<<<<
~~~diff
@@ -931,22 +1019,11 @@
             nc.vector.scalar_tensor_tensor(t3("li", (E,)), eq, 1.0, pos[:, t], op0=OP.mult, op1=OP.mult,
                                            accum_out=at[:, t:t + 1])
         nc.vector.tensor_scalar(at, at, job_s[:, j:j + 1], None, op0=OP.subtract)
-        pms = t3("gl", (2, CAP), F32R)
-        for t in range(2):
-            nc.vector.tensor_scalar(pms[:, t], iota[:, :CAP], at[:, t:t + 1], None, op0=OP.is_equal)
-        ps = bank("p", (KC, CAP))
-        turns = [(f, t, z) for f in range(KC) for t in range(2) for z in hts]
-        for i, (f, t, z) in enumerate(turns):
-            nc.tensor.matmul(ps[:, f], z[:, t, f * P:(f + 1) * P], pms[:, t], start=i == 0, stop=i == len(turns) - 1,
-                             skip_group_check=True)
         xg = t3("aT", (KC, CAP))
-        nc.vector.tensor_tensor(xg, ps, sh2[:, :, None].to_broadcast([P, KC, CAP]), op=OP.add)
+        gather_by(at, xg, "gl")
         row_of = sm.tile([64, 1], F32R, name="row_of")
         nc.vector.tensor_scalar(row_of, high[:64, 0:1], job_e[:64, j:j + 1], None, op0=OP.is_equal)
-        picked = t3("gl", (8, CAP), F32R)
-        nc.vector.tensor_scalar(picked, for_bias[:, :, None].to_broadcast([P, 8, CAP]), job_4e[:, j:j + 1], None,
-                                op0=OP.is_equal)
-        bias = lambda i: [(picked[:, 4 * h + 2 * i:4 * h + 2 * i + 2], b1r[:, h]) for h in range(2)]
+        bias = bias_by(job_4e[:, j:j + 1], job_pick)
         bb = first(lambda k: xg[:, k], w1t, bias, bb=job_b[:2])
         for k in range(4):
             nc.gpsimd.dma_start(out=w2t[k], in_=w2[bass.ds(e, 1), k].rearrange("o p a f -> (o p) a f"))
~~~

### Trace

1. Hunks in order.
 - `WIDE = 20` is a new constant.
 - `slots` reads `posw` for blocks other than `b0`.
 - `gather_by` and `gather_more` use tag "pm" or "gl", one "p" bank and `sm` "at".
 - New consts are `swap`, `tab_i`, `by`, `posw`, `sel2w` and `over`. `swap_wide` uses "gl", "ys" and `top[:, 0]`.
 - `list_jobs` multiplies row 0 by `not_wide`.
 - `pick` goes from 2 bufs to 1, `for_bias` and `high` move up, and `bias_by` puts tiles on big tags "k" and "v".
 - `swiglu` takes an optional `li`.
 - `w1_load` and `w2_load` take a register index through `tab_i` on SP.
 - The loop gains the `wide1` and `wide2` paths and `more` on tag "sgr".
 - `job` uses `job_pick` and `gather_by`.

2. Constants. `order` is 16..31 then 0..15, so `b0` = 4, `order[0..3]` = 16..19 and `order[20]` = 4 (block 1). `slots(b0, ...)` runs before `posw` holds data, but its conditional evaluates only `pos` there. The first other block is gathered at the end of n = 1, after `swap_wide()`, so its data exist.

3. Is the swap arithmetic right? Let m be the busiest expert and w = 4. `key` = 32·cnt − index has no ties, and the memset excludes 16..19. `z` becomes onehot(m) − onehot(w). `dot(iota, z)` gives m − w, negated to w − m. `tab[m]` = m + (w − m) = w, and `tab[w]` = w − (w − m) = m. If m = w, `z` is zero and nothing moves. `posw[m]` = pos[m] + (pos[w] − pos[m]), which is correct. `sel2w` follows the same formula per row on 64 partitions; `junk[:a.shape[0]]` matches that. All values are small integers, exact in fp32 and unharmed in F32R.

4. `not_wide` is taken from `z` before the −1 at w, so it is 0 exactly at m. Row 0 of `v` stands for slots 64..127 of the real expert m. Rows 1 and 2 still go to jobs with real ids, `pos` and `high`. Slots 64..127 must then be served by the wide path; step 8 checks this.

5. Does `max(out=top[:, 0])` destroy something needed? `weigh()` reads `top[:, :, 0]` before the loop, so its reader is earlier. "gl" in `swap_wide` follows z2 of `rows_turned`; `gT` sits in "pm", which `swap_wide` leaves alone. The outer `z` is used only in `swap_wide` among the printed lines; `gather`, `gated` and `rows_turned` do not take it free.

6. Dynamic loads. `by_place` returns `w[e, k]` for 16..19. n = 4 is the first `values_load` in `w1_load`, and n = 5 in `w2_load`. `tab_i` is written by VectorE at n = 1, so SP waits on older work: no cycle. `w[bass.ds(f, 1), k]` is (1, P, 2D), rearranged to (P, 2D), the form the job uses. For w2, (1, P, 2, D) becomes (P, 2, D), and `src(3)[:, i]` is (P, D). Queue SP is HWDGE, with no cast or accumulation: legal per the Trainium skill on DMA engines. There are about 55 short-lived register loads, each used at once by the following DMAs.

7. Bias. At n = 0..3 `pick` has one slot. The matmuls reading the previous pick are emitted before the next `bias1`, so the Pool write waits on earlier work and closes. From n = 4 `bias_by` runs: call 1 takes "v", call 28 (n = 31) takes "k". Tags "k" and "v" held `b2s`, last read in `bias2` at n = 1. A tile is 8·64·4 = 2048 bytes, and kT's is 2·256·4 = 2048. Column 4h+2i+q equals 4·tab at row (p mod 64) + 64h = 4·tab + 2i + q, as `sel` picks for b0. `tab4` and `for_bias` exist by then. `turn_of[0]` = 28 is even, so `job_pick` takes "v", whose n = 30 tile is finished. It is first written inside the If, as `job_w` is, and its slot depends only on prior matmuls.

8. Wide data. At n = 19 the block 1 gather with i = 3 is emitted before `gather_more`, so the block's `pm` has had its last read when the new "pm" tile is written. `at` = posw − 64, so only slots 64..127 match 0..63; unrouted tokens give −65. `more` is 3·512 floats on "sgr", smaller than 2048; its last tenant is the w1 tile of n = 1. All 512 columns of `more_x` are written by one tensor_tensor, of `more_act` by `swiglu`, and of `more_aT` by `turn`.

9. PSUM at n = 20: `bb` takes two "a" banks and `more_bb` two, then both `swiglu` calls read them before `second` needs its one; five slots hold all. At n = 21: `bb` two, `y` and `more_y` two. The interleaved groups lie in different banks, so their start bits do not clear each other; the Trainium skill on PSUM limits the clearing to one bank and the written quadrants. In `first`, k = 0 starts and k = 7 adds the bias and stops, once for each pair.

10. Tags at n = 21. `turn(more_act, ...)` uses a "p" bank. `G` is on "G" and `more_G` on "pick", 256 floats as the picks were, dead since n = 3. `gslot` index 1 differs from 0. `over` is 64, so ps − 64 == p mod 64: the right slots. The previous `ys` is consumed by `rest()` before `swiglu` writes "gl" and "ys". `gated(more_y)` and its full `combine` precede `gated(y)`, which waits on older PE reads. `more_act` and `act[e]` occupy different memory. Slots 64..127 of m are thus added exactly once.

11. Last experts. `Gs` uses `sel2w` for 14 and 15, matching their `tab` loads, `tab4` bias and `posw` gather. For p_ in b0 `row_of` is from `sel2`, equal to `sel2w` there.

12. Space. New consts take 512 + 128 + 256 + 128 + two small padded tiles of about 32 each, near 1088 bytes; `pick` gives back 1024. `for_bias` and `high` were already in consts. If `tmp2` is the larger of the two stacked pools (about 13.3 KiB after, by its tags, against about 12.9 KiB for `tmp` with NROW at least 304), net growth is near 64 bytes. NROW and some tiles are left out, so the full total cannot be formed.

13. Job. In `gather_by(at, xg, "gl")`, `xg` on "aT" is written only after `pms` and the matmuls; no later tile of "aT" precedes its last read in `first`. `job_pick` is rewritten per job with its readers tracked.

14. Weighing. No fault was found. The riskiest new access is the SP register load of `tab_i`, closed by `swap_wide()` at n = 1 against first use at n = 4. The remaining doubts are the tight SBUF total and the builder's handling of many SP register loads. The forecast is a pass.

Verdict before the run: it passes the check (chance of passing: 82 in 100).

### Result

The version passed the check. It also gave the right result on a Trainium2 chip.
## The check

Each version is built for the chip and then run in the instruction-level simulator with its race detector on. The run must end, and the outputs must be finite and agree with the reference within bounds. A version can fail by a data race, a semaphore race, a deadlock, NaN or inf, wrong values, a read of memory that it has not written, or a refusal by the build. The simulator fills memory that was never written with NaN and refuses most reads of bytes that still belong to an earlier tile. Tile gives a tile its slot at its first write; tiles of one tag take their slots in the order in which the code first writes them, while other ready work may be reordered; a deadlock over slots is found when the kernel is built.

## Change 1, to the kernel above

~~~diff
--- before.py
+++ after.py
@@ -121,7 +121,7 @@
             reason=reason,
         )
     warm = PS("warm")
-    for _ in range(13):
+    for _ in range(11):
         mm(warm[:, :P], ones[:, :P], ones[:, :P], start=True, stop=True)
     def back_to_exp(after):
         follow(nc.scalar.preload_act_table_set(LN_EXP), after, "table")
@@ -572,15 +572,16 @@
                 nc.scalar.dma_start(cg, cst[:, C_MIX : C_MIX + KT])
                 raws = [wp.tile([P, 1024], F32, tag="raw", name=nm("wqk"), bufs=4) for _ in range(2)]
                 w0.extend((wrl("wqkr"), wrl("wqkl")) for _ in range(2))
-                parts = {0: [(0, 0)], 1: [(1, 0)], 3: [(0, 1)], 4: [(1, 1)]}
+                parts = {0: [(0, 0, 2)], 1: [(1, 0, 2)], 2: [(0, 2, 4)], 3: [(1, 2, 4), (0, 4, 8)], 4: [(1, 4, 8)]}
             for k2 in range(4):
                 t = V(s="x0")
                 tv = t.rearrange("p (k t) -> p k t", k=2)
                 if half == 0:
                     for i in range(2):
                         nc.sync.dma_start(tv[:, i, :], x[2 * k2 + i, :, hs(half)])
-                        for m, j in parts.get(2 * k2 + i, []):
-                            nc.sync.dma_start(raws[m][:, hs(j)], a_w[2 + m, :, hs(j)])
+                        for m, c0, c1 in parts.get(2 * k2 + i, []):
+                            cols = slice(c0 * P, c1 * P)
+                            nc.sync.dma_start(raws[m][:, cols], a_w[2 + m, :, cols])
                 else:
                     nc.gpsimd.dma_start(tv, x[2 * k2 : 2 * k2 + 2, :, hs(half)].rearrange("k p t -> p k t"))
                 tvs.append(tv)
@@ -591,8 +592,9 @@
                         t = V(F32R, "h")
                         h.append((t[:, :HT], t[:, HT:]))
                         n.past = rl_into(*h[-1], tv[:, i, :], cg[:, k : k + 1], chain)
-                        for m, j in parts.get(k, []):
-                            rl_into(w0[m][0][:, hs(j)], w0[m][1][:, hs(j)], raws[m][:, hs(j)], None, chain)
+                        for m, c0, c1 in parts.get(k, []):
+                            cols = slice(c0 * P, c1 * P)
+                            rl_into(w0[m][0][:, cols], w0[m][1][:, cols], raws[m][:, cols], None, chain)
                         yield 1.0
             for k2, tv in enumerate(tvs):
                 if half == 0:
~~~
>>>>
▶ **Problem to work on**:
What lines of the material above include "about"? Copy each one.

▶ **Task answer**:
6. Dynamic loads. `by_place` returns `w[e, k]` for 16..19. n = 4 is the first `values_load` in `w1_load`, and n = 5 in `w2_load`. `tab_i` is written by VectorE at n = 1, so SP waits on older work: no cycle. `w[bass.ds(f, 1), k]` is (1, P, 2D), rearranged to (P, 2D), the form the job uses. For w2, (1, P, 2, D) becomes (P, 2, D), and `src(3)[:, i]` is (P, D). Queue SP is HWDGE, with no cast or accumulation: legal per the Trainium skill on DMA engines. There are about 55 short-lived register loads, each used at once by the following DMAs.
12. Space. New consts take 512 + 128 + 256 + 128 + two small padded tiles of about 32 each, near 1088 bytes; `pick` gives back 1024. `for_bias` and `high` were already in consts. If `tmp2` is the larger of the two stacked pools (about 13.3 KiB after, by its tags, against about 12.9 KiB for `tmp` with NROW at least 304), net growth is near 64 bytes. NROW and some tiles are left out, so the full total cannot be formed.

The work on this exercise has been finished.